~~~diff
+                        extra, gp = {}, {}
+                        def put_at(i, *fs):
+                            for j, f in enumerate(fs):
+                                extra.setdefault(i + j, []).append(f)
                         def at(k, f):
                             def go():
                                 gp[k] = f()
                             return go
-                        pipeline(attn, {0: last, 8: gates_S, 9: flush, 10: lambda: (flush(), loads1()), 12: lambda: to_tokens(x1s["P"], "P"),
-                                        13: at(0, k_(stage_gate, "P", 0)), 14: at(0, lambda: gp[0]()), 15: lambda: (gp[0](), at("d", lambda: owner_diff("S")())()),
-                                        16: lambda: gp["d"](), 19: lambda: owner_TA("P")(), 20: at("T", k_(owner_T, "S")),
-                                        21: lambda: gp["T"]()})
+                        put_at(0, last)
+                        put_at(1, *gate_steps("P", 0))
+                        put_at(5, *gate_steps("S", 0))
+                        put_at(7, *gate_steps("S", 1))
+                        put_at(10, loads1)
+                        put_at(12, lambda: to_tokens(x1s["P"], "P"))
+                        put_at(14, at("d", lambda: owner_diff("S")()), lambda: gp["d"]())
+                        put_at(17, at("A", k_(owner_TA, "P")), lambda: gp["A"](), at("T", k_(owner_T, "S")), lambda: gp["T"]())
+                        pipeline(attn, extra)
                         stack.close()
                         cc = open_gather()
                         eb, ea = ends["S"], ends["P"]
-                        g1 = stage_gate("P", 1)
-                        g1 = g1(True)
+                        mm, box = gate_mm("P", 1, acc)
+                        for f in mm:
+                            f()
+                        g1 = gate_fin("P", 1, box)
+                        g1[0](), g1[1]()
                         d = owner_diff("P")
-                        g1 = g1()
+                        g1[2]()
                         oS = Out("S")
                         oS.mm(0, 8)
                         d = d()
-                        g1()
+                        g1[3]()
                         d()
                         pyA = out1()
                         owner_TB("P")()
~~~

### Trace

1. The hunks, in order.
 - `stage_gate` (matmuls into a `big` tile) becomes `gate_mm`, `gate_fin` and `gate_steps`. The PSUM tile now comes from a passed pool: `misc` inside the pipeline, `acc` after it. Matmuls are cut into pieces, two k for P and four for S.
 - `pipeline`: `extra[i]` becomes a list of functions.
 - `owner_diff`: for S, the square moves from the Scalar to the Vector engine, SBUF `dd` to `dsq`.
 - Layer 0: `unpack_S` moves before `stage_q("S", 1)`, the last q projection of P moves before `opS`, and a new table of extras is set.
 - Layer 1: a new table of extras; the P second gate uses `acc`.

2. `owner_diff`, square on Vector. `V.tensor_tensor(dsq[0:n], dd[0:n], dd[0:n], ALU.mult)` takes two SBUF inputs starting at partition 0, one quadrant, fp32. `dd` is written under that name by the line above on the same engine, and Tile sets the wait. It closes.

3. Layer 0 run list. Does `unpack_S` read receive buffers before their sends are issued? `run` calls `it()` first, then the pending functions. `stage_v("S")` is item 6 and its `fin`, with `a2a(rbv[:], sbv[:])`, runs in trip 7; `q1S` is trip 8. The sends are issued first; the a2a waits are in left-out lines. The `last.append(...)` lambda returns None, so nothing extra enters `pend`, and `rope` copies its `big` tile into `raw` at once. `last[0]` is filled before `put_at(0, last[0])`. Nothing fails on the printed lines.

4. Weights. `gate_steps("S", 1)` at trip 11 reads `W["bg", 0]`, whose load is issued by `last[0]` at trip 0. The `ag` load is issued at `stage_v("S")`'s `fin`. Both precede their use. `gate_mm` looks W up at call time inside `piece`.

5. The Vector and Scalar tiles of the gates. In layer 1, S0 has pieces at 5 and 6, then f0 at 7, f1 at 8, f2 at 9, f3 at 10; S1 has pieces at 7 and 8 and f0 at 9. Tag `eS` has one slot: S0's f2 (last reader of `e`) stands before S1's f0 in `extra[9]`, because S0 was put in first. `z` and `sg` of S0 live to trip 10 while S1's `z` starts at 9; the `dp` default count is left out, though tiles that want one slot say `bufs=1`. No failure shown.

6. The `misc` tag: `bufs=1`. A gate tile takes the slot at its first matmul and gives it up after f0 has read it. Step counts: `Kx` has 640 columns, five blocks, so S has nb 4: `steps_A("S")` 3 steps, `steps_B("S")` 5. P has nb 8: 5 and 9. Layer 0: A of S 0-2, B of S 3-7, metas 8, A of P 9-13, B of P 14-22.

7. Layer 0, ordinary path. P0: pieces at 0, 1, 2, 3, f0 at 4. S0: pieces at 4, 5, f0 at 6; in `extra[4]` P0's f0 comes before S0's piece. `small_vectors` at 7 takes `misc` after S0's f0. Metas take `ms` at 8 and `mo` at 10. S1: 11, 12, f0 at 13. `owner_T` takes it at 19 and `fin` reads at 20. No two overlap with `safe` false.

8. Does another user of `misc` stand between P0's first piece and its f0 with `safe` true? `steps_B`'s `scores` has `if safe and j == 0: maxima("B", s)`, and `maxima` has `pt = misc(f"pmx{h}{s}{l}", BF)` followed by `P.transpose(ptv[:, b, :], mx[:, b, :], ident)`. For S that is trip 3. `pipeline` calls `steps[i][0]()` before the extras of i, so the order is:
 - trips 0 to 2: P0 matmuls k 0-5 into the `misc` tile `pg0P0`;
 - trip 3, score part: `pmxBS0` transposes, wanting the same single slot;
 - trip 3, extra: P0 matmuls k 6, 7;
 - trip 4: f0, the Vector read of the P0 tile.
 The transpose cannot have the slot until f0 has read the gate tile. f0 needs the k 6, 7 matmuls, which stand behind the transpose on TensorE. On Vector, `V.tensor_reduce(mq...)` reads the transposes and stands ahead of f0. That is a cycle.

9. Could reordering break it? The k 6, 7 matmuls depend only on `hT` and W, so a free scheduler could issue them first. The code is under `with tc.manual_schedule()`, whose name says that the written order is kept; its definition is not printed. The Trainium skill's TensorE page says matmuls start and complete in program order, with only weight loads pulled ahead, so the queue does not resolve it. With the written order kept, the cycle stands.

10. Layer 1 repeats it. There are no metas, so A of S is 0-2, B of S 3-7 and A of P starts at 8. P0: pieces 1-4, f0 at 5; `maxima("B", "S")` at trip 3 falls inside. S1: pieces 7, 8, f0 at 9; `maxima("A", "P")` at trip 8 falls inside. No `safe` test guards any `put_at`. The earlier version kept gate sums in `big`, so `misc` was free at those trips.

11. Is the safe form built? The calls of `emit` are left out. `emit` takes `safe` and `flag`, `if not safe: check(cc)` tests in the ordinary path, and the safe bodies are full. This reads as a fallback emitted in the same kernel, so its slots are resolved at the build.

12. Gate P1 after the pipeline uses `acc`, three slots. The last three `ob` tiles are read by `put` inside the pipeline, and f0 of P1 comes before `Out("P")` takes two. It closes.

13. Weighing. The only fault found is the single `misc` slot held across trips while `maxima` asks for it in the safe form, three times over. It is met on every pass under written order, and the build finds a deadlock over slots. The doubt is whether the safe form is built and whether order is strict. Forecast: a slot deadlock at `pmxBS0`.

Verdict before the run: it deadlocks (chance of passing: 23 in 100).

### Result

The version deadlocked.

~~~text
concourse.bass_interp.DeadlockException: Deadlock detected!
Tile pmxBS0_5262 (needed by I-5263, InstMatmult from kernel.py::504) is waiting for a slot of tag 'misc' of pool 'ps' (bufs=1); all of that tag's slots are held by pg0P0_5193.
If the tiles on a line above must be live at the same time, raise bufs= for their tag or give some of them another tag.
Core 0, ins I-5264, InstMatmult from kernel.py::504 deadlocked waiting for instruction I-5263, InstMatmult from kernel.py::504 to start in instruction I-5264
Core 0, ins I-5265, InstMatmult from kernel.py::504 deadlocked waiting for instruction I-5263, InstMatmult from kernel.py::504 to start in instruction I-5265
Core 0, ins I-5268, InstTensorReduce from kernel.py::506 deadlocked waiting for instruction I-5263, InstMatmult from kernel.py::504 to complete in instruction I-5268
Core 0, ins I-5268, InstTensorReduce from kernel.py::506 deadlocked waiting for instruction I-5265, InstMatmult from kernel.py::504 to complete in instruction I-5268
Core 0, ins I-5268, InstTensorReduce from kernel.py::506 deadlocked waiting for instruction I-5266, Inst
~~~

########################################

EXERCISE: Copy out, word for word, the part of the entries above that begins at the line with "If the tiles" and ends at the line with "instruction I-5265, InstMatmult", including both.

WRITTEN SOLUTION:
If the tiles on a line above must be live at the same time, raise bufs= for their tag or give some of them another tag.
Core 0, ins I-5264, InstMatmult from kernel.py::504 deadlocked waiting for instruction I-5263, InstMatmult from kernel.py::504 to start in instruction I-5264
Core 0, ins I-5265, InstMatmult from kernel.py::504 deadlocked waiting for instruction I-5263, InstMatmult from kernel.py::504 to start in instruction I-5265
Core 0, ins I-5268, InstTensorReduce from kernel.py::506 deadlocked waiting for instruction I-5263, InstMatmult from kernel.py::504 to complete in instruction I-5268
Core 0, ins I-5268, InstTensorReduce from kernel.py::506 deadlocked waiting for instruction I-5265, InstMatmult from kernel.py::504 to complete in instruction I-5268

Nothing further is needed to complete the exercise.